◆ **Your assignment**:
All lines from the one that mentions "n6.dve(dve)" through the last of the entries below must be copied exactly, with both ends kept.

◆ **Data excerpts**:
↓↓↓
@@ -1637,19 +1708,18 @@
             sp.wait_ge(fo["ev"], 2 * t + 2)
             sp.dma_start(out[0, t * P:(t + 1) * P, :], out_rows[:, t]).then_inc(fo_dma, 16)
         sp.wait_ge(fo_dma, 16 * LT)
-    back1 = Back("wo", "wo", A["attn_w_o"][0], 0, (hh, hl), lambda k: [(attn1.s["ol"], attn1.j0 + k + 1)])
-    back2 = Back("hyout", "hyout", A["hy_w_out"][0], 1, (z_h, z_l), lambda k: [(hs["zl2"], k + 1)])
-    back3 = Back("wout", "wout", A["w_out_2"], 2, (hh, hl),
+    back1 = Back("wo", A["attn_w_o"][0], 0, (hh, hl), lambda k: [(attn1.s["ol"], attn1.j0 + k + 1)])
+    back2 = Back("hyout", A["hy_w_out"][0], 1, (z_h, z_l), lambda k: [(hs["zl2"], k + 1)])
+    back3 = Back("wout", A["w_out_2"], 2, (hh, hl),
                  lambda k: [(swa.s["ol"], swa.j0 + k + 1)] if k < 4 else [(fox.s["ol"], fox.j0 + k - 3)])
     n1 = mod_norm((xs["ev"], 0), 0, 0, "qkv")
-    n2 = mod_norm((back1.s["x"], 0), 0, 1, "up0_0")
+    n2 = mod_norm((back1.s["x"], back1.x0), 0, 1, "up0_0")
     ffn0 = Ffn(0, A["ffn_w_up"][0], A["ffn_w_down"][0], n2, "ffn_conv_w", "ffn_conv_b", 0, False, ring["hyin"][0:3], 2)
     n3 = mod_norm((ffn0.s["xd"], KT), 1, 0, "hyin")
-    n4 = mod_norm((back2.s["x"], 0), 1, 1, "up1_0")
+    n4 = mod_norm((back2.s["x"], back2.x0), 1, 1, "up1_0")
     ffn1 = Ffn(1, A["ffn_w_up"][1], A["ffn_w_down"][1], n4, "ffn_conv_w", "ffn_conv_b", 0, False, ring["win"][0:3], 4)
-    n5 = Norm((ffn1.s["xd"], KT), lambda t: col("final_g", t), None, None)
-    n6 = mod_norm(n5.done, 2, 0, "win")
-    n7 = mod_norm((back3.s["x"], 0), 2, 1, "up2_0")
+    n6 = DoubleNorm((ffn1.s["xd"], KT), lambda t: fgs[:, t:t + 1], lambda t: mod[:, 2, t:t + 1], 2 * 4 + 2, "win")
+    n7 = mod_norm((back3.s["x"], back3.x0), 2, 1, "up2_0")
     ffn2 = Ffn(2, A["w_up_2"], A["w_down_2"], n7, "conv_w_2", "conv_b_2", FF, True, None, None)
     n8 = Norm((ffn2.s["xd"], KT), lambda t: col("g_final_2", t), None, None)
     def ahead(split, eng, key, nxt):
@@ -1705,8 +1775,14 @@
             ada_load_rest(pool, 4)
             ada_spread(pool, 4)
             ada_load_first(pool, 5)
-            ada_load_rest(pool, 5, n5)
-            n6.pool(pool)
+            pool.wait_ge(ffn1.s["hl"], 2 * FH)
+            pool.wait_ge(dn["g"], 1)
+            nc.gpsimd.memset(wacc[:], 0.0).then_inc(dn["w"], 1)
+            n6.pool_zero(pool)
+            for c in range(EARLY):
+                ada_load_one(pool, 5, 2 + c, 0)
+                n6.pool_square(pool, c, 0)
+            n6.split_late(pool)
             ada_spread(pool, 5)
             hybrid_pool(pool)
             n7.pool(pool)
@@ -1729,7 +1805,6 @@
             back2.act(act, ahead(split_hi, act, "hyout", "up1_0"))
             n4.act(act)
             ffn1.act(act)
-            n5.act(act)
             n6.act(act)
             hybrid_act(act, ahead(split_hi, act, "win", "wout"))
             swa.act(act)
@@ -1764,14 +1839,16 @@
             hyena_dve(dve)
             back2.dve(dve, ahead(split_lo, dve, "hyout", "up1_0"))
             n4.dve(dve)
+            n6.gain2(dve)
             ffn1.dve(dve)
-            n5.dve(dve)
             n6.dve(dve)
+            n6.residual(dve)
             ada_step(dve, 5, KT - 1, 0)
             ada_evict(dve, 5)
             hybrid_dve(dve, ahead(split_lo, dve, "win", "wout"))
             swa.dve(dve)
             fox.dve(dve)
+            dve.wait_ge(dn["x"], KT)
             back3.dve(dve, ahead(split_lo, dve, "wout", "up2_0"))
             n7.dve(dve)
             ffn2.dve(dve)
↑↑↑
◆ **Output for this exercise**:
             n6.dve(dve)
+            n6.residual(dve)
             ada_step(dve, 5, KT - 1, 0)
             ada_evict(dve, 5)
             hybrid_dve(dve, ahead(split_lo, dve, "win", "wout"))
             swa.dve(dve)
             fox.dve(dve)
+            dve.wait_ge(dn["x"], KT)
             back3.dve(dve, ahead(split_lo, dve, "wout", "up2_0"))
             n7.dve(dve)
             ffn2.dve(dve)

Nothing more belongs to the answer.